> [EXERCISE]:
Set down exactly the lines in the records below that run from the line with "at the end." to the line with "dt weights go", inclusive, and nothing more.

┄┄┄┄┄┄

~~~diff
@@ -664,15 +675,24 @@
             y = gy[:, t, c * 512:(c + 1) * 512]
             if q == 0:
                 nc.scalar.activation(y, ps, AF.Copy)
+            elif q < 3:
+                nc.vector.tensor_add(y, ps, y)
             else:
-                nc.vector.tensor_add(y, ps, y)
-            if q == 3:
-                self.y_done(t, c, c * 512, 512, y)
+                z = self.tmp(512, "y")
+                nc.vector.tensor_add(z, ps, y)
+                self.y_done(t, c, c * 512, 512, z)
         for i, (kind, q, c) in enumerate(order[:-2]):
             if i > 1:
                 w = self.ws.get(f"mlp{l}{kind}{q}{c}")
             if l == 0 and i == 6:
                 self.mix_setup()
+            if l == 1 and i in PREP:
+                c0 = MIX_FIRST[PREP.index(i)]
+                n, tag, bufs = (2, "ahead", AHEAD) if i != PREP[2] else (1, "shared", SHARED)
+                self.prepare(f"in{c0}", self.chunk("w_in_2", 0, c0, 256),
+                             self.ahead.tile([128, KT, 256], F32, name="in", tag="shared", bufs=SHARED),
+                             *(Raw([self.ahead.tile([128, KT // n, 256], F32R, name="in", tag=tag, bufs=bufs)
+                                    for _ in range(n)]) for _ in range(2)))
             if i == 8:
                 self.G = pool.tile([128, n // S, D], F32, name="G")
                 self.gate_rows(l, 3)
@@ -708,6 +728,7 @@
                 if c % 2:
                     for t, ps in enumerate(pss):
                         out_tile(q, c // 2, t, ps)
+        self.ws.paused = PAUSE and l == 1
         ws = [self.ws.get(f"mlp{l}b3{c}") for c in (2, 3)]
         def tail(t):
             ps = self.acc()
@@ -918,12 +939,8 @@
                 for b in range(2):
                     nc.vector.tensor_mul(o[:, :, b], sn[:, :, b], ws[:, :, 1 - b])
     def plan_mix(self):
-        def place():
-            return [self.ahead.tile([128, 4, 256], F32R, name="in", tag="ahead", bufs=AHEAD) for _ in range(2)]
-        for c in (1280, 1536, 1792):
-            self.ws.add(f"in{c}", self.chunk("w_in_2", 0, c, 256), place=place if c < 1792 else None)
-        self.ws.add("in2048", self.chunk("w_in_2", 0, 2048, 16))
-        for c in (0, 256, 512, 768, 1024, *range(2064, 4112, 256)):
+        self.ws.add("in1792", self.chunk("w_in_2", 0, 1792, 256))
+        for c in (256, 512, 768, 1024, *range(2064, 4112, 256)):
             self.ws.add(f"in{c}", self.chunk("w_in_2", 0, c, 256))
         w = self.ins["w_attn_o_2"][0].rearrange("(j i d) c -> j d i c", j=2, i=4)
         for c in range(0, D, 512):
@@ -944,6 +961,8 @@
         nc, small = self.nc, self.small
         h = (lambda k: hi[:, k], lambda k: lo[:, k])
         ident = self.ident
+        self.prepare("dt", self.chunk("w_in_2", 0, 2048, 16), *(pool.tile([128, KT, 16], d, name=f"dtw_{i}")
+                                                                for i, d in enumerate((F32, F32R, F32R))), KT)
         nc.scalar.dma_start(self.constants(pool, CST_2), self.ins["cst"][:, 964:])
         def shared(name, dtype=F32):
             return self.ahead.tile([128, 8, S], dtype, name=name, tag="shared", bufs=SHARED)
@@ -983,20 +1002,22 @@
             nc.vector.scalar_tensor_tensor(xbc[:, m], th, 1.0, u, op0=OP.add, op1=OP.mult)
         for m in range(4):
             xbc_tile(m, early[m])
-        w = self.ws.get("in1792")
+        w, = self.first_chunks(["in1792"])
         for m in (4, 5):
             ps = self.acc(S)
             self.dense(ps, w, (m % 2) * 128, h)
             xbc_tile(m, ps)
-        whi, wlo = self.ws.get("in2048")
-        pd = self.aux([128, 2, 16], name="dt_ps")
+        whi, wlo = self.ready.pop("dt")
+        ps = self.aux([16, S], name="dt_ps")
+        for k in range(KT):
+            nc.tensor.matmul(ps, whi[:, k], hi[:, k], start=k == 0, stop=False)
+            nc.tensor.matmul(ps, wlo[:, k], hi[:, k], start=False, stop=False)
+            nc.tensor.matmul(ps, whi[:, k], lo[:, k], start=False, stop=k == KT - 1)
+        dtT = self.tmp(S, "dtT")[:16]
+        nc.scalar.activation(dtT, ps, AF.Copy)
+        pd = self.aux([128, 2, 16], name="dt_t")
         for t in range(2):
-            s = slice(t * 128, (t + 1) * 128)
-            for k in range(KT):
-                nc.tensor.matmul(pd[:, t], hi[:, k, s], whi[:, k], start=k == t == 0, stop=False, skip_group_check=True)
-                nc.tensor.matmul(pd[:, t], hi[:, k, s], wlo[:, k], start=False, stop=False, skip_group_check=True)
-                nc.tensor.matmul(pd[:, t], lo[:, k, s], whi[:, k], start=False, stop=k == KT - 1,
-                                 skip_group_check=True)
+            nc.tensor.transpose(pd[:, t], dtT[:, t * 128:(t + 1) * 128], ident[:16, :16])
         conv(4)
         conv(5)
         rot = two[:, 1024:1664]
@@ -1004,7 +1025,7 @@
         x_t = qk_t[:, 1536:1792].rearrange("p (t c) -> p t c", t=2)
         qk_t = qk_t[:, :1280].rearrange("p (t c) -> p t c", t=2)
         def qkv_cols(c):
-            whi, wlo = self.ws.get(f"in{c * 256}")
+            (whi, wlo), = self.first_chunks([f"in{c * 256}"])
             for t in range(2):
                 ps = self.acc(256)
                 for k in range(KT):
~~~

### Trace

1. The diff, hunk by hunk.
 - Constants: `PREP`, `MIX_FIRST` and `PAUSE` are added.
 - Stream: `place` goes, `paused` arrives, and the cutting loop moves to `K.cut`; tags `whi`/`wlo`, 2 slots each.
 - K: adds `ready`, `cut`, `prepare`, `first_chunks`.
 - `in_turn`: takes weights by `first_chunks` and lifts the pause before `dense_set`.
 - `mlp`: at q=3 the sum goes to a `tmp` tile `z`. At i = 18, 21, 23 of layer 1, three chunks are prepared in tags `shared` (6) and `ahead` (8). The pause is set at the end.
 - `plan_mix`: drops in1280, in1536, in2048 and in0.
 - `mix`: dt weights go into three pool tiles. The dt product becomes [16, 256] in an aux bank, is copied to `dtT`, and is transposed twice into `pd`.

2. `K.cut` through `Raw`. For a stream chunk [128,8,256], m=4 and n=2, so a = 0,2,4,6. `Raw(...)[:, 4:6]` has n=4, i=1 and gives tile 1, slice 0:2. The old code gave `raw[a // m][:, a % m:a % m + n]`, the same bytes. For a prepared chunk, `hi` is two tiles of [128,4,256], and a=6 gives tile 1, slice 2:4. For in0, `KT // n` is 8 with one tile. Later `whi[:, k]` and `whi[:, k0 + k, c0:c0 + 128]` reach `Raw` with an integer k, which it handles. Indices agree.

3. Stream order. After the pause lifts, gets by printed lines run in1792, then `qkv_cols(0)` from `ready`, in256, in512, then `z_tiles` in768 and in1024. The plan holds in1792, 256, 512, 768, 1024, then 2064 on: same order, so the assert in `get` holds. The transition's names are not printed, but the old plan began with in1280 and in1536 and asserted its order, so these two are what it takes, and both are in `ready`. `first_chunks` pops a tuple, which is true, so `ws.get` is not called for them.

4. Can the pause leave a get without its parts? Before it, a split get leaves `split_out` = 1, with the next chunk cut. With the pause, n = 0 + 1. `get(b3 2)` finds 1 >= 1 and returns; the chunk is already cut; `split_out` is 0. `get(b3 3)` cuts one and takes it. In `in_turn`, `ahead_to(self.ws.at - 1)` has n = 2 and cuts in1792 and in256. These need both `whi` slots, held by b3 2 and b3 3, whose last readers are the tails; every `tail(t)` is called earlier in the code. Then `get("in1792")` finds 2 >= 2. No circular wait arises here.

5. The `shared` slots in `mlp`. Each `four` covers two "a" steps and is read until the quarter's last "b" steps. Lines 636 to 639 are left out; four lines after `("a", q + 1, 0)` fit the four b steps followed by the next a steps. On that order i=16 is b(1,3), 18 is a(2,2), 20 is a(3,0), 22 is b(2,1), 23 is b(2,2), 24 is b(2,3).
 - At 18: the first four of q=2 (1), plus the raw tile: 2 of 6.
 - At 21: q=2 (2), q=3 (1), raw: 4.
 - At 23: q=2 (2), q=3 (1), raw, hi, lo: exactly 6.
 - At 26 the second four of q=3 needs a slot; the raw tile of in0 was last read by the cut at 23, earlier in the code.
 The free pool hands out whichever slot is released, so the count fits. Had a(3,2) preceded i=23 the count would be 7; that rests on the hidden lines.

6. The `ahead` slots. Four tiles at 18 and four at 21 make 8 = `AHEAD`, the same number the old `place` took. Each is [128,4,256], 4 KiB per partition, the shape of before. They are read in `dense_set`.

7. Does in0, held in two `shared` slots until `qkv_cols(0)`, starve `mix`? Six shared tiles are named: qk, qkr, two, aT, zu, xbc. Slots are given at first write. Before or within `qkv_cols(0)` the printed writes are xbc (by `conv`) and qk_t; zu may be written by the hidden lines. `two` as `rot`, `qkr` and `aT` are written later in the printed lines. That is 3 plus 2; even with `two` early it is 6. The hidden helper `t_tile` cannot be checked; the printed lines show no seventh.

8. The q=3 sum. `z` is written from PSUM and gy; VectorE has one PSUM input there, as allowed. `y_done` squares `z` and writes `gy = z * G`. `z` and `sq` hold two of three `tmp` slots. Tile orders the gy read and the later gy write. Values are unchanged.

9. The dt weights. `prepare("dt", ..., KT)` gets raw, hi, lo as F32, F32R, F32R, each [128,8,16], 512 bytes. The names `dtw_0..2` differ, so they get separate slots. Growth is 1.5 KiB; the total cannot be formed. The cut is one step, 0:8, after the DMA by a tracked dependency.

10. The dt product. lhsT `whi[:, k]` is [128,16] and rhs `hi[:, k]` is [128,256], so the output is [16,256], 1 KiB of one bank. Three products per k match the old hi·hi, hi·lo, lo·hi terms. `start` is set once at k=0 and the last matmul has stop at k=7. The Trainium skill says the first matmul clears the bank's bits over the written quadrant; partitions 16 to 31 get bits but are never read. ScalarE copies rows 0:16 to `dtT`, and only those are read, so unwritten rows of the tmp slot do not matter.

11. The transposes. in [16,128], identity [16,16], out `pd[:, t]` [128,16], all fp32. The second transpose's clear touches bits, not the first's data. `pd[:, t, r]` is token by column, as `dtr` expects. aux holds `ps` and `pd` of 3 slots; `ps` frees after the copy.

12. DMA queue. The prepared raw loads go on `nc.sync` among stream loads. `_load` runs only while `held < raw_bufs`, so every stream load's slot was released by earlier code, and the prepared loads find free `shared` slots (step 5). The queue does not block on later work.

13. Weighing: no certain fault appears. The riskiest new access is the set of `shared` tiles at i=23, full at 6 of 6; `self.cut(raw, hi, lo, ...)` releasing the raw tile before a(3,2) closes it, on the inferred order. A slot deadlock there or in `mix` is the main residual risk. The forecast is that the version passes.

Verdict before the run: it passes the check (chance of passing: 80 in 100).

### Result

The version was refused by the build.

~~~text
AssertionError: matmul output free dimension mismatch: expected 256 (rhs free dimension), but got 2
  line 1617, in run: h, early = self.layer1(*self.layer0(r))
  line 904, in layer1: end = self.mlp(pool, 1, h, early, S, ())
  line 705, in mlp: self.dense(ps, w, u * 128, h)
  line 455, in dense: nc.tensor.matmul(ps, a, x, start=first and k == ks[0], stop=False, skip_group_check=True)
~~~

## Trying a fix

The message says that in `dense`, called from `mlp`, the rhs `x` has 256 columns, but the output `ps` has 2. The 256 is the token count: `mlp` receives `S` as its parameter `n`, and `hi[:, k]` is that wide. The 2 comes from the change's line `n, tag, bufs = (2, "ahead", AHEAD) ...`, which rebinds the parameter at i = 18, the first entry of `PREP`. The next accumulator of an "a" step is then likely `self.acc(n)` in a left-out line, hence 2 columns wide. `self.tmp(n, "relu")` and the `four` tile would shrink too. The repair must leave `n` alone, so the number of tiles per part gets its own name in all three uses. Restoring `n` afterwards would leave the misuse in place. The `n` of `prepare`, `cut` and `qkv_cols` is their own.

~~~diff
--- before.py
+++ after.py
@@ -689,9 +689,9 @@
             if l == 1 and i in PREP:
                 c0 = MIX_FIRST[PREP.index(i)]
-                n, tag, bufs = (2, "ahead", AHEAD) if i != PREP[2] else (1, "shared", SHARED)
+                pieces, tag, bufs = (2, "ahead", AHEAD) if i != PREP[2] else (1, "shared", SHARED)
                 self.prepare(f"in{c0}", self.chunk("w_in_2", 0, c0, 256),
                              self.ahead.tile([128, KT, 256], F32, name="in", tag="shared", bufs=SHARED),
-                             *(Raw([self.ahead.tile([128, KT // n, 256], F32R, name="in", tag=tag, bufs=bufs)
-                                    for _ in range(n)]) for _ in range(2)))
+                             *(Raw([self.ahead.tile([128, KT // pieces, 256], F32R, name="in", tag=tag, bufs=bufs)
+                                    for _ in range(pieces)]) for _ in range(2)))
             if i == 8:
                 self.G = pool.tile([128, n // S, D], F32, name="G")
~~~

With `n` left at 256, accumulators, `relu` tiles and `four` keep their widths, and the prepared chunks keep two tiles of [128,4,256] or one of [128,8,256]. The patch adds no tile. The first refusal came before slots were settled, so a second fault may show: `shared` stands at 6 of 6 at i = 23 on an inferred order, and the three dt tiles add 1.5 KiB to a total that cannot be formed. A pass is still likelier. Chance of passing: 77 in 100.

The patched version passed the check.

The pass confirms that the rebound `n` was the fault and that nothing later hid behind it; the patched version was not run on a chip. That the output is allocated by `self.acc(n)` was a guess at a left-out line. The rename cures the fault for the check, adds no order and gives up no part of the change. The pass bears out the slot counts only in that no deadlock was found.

┄┄┄┄┄┄

> [RESPONSE]:
 - `mlp`: at q=3 the sum goes to a `tmp` tile `z`. At i = 18, 21, 23 of layer 1, three chunks are prepared in tags `shared` (6) and `ahead` (8). The pause is set at the end.
 - `plan_mix`: drops in1280, in1536, in2048 and in0.
 - `mix`: dt weights go into three pool tiles. The dt product becomes [16, 256] in an aux bank, is copied to `dtT`, and is transposed twice into `pd`.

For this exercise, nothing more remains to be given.